PROBLEM STATEMENT
Work out how many lines of the records contain "pieces". Answer with the number and nothing else.
Top of THE DATA
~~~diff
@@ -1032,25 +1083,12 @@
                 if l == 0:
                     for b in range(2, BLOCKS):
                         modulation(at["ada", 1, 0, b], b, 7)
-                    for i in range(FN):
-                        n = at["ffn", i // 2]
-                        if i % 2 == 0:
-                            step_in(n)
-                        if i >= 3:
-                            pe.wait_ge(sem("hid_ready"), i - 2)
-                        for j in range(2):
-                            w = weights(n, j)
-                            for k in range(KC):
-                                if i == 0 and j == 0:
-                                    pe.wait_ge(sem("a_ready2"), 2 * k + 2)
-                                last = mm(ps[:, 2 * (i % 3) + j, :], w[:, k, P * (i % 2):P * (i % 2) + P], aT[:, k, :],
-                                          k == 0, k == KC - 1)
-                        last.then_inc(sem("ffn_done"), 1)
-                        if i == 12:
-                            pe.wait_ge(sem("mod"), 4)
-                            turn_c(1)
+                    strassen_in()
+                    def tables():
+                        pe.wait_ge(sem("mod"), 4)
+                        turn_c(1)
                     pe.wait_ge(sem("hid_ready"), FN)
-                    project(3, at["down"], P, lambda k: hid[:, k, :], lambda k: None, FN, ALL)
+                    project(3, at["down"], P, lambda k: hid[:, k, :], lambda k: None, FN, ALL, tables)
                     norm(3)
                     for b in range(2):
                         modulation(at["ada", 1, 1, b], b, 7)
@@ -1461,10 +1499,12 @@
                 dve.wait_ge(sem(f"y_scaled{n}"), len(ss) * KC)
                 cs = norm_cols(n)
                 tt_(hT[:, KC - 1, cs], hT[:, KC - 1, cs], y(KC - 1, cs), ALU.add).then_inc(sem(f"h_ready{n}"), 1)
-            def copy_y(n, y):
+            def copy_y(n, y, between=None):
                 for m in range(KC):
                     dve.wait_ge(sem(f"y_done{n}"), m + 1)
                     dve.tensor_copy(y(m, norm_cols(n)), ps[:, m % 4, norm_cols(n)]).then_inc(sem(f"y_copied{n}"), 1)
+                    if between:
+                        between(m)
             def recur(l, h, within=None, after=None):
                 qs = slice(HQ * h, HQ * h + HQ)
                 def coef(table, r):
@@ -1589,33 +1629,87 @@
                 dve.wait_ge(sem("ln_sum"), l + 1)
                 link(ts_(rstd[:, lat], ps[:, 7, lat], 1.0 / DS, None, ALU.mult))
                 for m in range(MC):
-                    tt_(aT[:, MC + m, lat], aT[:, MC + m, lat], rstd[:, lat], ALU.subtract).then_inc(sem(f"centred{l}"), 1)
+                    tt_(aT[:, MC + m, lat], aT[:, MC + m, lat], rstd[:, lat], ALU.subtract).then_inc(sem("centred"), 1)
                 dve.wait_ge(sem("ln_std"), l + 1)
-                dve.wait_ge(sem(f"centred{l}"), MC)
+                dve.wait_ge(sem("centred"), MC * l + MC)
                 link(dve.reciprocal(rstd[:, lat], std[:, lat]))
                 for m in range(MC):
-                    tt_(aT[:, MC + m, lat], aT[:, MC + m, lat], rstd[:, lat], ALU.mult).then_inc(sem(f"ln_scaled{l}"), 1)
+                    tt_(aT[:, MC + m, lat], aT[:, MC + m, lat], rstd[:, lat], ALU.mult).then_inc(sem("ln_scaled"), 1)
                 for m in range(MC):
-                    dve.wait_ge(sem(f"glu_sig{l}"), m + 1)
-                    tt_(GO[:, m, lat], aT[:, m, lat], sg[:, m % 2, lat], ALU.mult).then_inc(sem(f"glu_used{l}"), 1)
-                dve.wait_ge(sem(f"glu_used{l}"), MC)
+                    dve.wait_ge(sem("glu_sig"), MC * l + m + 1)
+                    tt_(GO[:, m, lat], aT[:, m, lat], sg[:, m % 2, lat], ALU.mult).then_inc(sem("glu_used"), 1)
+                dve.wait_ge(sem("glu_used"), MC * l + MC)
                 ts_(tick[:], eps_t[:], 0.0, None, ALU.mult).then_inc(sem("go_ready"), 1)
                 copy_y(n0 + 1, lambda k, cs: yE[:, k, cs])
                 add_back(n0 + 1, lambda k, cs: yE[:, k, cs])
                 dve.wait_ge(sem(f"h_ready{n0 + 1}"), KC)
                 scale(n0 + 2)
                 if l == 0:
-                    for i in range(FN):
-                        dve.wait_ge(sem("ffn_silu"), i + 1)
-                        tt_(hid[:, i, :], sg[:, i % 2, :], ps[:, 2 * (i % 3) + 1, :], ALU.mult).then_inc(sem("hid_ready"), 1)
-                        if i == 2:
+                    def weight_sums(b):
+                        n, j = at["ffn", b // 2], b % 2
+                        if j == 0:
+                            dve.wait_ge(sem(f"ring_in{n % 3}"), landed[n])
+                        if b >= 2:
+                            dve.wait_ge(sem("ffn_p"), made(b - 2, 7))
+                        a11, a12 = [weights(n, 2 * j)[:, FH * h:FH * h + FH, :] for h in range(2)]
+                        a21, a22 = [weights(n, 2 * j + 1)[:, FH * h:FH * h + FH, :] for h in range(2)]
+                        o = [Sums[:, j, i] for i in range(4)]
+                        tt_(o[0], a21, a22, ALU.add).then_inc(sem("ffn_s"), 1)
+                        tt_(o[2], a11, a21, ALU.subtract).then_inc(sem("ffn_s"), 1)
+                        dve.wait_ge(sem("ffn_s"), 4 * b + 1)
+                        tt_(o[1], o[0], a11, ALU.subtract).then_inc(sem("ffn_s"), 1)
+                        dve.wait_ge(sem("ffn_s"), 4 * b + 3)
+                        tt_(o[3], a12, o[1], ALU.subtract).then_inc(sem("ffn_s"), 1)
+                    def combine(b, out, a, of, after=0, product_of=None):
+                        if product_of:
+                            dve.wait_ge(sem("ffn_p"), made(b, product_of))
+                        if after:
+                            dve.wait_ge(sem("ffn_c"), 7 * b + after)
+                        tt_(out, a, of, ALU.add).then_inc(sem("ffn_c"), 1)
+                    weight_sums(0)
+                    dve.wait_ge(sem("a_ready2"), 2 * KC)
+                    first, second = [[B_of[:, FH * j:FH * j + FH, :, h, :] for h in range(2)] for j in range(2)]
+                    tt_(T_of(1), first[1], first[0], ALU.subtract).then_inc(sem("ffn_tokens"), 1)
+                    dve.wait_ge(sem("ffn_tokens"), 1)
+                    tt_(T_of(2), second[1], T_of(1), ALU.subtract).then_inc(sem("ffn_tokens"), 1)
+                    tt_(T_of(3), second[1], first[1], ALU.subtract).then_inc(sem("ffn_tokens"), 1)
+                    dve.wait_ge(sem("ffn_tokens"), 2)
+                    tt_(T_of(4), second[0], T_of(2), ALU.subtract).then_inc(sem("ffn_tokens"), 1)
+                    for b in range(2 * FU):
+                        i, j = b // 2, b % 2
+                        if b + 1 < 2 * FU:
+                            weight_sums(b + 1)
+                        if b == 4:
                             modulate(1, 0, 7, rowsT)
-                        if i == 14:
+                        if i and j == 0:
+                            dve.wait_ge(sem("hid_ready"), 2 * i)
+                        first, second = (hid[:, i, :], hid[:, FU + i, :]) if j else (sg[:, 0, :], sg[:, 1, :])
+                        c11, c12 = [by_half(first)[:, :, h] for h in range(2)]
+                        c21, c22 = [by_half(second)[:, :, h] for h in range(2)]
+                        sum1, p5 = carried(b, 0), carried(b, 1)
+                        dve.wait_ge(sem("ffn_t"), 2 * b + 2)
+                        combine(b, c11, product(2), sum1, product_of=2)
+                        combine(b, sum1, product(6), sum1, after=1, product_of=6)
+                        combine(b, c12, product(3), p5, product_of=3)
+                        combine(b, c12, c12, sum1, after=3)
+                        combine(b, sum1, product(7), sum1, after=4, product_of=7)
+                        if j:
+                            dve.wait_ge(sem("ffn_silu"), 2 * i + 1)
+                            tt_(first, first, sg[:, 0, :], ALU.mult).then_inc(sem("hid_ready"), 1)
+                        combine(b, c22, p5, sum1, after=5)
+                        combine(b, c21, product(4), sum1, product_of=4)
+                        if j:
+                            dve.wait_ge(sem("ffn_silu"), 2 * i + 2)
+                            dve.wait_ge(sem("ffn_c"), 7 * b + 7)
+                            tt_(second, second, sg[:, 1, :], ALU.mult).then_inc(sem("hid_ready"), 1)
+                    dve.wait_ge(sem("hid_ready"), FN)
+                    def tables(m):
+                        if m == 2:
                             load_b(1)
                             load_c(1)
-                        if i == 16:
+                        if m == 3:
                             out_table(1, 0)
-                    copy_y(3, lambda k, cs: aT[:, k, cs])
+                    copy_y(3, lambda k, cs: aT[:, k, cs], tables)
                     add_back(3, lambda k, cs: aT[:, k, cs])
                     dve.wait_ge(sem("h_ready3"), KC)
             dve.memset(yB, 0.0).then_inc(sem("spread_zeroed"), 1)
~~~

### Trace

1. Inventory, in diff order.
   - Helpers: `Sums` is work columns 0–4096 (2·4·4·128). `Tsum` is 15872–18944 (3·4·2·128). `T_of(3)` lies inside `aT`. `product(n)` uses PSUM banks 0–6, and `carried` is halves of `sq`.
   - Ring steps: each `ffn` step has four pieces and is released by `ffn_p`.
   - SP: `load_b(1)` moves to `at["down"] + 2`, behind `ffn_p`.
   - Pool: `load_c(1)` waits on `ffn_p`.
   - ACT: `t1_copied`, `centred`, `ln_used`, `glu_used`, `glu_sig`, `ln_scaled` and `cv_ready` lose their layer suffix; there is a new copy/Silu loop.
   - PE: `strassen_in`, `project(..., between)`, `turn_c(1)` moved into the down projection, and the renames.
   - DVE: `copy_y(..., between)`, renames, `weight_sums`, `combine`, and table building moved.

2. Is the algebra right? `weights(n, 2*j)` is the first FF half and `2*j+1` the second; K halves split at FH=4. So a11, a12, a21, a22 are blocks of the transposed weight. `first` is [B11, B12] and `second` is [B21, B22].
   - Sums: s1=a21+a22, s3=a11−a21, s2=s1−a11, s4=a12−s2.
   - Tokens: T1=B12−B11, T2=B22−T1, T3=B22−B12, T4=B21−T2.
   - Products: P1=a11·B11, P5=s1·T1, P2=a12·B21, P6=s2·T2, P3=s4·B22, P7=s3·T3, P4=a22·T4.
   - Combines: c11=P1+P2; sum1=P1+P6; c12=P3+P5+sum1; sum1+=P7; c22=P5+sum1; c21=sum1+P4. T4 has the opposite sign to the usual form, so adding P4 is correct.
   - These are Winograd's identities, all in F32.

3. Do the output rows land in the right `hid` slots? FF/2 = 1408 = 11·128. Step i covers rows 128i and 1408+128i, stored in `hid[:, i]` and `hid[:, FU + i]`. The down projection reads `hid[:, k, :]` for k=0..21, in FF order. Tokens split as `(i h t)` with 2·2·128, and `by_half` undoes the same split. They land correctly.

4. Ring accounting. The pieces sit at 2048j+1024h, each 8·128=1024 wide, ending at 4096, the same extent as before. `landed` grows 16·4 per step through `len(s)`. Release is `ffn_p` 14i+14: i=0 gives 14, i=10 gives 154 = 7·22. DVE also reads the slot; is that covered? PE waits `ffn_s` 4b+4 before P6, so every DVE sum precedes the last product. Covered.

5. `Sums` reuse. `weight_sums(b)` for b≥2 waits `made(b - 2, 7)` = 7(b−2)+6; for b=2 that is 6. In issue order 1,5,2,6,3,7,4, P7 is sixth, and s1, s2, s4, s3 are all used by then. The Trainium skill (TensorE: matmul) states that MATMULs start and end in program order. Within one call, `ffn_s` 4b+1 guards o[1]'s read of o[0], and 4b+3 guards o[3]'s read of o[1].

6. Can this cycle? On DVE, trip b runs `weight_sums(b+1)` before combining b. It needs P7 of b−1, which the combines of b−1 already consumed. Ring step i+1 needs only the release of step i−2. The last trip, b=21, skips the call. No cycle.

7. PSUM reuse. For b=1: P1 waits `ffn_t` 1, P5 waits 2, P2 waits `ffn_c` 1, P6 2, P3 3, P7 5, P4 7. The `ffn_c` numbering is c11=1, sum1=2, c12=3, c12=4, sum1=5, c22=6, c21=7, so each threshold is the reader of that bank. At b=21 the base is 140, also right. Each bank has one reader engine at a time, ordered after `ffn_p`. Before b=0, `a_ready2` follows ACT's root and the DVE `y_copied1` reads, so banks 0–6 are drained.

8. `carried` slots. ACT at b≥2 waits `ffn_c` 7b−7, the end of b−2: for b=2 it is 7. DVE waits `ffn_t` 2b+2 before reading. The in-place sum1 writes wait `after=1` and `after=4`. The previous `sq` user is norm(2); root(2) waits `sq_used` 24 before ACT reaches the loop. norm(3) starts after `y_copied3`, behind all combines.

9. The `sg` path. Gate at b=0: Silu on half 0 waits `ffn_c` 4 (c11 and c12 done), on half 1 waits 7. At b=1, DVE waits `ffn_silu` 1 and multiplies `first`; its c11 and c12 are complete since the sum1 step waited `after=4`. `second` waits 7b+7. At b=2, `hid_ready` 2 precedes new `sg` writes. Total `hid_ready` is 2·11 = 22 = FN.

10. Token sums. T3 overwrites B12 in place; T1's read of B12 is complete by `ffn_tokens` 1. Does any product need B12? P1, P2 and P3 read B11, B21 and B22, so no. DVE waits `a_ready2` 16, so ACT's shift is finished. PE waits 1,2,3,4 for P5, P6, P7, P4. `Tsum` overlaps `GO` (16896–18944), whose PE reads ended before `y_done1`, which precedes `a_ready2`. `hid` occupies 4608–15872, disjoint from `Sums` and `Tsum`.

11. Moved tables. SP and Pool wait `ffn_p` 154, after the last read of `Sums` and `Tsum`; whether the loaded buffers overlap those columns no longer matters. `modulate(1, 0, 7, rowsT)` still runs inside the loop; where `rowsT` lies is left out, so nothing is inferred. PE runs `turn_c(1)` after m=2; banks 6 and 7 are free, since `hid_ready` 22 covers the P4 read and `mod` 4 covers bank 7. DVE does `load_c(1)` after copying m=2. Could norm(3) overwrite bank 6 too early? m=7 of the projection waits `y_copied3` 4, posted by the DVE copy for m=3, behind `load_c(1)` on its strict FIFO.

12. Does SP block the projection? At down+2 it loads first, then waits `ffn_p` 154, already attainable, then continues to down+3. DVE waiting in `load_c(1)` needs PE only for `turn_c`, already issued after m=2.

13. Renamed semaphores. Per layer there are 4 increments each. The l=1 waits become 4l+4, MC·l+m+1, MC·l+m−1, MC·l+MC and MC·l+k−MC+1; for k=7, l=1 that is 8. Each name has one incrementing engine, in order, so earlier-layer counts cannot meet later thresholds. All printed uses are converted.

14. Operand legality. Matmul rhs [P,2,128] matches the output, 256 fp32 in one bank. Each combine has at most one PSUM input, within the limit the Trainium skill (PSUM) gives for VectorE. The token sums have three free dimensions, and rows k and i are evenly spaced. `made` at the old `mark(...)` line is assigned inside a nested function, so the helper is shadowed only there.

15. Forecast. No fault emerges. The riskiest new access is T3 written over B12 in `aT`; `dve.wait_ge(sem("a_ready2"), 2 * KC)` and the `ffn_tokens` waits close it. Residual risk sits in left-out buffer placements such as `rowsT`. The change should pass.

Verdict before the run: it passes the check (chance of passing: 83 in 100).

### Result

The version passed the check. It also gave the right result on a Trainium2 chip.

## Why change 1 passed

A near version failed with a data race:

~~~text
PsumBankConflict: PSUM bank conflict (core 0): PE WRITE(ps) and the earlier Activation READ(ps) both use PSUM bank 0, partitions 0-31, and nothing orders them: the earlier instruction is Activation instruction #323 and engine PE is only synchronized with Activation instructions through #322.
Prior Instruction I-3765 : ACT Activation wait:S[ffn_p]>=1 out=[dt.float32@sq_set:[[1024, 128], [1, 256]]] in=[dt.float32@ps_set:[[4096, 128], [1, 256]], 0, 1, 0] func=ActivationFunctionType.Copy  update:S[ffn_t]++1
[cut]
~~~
Bottom of THE DATA
SOLUTION BELOW
2